Exercise description: Copy out exactly the stretch of the listing below that begins at the line containing "5, pool + 1" and ends at the line containing "range(3)], m.ident).then_inc(k.pe, 1)", and copy nothing outside it.

The input:
◇ ◇ ◇ ◇ ◇ ◇ ◇

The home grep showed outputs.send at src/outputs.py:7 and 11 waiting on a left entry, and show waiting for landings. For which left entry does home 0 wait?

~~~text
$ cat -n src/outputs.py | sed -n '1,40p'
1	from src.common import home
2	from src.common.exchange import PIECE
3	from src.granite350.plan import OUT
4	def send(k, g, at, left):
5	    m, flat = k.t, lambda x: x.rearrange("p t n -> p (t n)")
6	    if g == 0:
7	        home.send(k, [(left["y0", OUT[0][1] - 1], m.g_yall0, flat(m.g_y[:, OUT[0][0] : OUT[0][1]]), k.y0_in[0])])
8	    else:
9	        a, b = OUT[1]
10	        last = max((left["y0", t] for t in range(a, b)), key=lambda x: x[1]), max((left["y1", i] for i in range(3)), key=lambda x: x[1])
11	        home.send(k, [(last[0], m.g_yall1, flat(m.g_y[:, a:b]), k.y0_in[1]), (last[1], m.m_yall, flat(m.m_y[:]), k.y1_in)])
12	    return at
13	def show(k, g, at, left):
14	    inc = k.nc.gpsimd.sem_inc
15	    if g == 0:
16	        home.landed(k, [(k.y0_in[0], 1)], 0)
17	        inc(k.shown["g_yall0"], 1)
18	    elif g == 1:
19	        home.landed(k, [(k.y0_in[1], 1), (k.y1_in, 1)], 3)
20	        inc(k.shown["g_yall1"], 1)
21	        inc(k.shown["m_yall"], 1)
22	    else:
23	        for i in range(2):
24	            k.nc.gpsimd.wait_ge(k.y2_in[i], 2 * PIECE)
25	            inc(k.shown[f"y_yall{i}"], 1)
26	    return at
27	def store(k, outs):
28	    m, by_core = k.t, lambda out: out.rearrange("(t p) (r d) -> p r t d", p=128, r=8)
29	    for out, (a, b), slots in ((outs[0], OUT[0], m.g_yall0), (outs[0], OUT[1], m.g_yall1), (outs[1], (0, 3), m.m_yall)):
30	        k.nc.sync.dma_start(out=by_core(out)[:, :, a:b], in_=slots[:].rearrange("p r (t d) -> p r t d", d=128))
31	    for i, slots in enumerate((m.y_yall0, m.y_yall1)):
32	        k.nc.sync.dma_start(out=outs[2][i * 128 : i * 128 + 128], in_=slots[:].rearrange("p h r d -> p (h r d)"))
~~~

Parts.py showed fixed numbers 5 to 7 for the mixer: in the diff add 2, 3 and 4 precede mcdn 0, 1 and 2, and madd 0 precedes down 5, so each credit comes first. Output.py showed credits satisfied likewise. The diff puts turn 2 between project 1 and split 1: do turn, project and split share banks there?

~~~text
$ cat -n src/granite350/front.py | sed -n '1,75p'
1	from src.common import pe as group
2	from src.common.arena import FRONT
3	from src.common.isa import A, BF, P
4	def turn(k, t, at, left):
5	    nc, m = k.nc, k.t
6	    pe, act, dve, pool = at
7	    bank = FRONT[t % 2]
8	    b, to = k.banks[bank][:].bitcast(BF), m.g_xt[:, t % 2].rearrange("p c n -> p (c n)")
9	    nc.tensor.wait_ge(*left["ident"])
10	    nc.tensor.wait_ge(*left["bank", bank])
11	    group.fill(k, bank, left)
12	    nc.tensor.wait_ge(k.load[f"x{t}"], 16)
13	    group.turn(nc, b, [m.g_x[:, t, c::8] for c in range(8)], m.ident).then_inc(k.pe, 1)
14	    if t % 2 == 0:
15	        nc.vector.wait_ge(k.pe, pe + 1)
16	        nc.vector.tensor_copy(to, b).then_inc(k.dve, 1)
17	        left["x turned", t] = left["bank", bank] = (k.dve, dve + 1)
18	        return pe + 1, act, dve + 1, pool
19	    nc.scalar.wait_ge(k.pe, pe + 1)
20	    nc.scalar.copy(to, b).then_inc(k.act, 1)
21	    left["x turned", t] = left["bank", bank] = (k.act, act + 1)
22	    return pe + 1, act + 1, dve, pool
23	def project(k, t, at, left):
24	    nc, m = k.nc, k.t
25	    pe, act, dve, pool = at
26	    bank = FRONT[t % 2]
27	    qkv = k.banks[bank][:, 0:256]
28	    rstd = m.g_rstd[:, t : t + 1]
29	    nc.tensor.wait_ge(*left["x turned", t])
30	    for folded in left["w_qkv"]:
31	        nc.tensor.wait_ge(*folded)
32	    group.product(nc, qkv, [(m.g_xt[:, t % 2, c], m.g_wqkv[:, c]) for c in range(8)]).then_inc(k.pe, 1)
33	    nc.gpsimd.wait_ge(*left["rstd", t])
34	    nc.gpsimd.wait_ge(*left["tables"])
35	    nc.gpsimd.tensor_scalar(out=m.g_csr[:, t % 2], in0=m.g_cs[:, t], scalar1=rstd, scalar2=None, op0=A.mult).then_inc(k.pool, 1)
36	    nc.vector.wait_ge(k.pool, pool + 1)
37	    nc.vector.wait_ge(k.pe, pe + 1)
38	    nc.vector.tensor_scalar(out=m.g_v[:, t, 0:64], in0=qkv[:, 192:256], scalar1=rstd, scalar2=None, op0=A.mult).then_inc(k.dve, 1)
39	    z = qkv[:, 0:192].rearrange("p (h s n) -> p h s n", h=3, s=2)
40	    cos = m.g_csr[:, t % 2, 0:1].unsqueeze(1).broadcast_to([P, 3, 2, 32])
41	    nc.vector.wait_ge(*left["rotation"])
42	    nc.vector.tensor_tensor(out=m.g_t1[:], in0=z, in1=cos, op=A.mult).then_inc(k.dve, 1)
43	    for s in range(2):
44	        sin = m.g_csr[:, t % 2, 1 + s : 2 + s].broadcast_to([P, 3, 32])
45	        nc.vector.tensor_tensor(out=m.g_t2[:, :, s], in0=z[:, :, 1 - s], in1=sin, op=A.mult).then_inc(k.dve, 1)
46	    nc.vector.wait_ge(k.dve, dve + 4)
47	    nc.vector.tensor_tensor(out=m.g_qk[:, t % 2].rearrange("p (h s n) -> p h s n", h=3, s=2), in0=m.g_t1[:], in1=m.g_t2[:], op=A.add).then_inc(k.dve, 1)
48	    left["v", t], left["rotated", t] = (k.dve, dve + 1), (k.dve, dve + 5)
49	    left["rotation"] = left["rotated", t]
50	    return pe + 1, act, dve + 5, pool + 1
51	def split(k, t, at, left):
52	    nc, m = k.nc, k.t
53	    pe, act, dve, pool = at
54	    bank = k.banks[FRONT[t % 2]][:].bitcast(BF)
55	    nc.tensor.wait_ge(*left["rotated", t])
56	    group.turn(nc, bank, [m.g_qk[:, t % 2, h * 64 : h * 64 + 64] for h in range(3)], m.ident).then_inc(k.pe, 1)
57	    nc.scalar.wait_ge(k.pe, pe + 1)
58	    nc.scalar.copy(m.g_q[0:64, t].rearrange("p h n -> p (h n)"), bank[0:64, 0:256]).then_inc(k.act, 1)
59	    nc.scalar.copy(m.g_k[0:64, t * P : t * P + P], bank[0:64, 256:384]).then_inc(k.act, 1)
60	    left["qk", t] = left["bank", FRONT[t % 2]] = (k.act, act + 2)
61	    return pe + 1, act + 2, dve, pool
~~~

◇ ◇ ◇ ◇ ◇ ◇ ◇

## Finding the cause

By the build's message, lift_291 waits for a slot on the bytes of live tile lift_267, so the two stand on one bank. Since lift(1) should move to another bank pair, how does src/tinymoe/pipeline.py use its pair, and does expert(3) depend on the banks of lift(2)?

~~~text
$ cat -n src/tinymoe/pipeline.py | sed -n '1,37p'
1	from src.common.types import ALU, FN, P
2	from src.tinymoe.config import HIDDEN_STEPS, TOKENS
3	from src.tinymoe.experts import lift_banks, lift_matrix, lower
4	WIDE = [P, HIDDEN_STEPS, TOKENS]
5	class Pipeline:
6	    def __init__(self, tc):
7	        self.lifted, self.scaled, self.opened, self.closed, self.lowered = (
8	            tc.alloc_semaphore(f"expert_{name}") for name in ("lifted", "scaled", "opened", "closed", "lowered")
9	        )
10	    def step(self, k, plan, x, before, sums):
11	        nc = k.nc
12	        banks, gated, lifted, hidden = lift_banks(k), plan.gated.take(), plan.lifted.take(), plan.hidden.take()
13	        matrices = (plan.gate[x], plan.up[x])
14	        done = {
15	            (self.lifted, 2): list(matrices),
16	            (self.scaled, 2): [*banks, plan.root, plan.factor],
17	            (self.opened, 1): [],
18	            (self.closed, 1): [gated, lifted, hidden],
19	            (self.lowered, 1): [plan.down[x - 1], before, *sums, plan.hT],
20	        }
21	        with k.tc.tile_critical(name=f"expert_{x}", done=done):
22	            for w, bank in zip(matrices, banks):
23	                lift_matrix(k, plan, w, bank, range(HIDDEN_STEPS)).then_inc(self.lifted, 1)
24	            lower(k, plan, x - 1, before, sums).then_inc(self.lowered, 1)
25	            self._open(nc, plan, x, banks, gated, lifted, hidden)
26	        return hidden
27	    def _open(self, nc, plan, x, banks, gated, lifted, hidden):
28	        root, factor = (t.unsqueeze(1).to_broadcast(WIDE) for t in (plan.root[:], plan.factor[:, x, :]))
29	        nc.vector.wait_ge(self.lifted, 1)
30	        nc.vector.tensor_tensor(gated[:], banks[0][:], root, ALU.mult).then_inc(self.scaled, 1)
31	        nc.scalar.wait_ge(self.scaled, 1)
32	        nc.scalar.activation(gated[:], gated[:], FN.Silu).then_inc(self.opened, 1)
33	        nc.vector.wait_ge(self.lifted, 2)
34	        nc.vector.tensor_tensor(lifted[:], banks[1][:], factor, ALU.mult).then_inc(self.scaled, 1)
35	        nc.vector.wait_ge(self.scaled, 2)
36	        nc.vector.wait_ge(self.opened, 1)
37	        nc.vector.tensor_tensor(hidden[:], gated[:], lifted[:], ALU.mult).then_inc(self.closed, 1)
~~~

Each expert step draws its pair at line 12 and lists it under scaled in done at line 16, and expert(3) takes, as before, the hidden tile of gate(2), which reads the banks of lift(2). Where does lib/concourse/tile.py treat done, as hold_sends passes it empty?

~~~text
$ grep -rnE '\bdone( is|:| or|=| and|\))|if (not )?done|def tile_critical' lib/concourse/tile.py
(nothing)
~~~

◇ ◇ ◇ ◇ ◇ ◇ ◇

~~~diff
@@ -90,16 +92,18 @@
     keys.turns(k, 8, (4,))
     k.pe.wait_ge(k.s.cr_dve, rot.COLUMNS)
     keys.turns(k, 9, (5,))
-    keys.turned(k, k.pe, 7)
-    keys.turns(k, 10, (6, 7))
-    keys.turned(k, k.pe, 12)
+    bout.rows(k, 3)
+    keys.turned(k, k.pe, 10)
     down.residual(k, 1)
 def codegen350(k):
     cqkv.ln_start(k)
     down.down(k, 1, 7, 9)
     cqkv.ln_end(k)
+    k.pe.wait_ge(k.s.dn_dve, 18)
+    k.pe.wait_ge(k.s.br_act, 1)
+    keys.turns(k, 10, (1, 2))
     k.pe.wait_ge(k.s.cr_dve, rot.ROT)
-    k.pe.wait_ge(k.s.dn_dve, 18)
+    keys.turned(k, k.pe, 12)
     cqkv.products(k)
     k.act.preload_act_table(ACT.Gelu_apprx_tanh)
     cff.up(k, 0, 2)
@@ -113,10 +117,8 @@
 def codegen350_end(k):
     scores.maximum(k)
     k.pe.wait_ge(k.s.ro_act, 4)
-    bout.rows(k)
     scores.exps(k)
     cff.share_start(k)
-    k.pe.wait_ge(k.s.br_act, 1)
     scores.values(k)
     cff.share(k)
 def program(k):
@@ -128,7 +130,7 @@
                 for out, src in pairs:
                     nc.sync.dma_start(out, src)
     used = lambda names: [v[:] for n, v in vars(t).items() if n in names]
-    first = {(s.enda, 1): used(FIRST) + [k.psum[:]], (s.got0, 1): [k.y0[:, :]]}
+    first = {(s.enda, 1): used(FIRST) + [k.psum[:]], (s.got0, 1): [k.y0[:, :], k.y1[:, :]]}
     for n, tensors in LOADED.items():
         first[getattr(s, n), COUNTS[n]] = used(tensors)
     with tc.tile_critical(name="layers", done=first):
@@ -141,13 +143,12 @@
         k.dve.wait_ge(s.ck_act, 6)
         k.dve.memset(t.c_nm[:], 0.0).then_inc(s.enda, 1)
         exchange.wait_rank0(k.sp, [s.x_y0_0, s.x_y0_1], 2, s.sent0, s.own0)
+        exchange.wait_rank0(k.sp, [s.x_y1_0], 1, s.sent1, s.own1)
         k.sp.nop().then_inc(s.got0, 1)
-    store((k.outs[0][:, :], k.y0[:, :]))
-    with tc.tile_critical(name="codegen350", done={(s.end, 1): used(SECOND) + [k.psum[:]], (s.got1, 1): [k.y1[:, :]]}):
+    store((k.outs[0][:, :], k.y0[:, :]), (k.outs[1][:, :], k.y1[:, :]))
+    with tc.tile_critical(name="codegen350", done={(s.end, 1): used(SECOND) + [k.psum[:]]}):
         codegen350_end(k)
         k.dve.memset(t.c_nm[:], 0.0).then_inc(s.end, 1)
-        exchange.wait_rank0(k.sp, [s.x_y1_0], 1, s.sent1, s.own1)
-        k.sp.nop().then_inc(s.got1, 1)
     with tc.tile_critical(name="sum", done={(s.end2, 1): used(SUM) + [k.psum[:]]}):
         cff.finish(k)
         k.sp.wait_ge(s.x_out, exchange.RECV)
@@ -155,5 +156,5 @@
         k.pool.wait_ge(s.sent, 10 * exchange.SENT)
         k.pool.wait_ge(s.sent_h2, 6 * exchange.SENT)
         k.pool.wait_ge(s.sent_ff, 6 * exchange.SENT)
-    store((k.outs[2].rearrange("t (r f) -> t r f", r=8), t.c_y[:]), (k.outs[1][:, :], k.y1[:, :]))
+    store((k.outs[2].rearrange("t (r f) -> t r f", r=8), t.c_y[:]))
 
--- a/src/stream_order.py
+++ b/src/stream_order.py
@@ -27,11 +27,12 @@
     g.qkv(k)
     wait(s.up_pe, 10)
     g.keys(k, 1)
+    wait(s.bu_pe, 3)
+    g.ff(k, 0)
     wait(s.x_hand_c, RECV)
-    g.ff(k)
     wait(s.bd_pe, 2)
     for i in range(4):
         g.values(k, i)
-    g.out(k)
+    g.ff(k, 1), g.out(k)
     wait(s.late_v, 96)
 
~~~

◇ ◇ ◇ ◇ ◇ ◇ ◇

Response to this task:
50	    return pe + 1, act, dve + 5, pool + 1
51	def split(k, t, at, left):
52	    nc, m = k.nc, k.t
53	    pe, act, dve, pool = at
54	    bank = k.banks[FRONT[t % 2]][:].bitcast(BF)
55	    nc.tensor.wait_ge(*left["rotated", t])
56	    group.turn(nc, bank, [m.g_qk[:, t % 2, h * 64 : h * 64 + 64] for h in range(3)], m.ident).then_inc(k.pe, 1)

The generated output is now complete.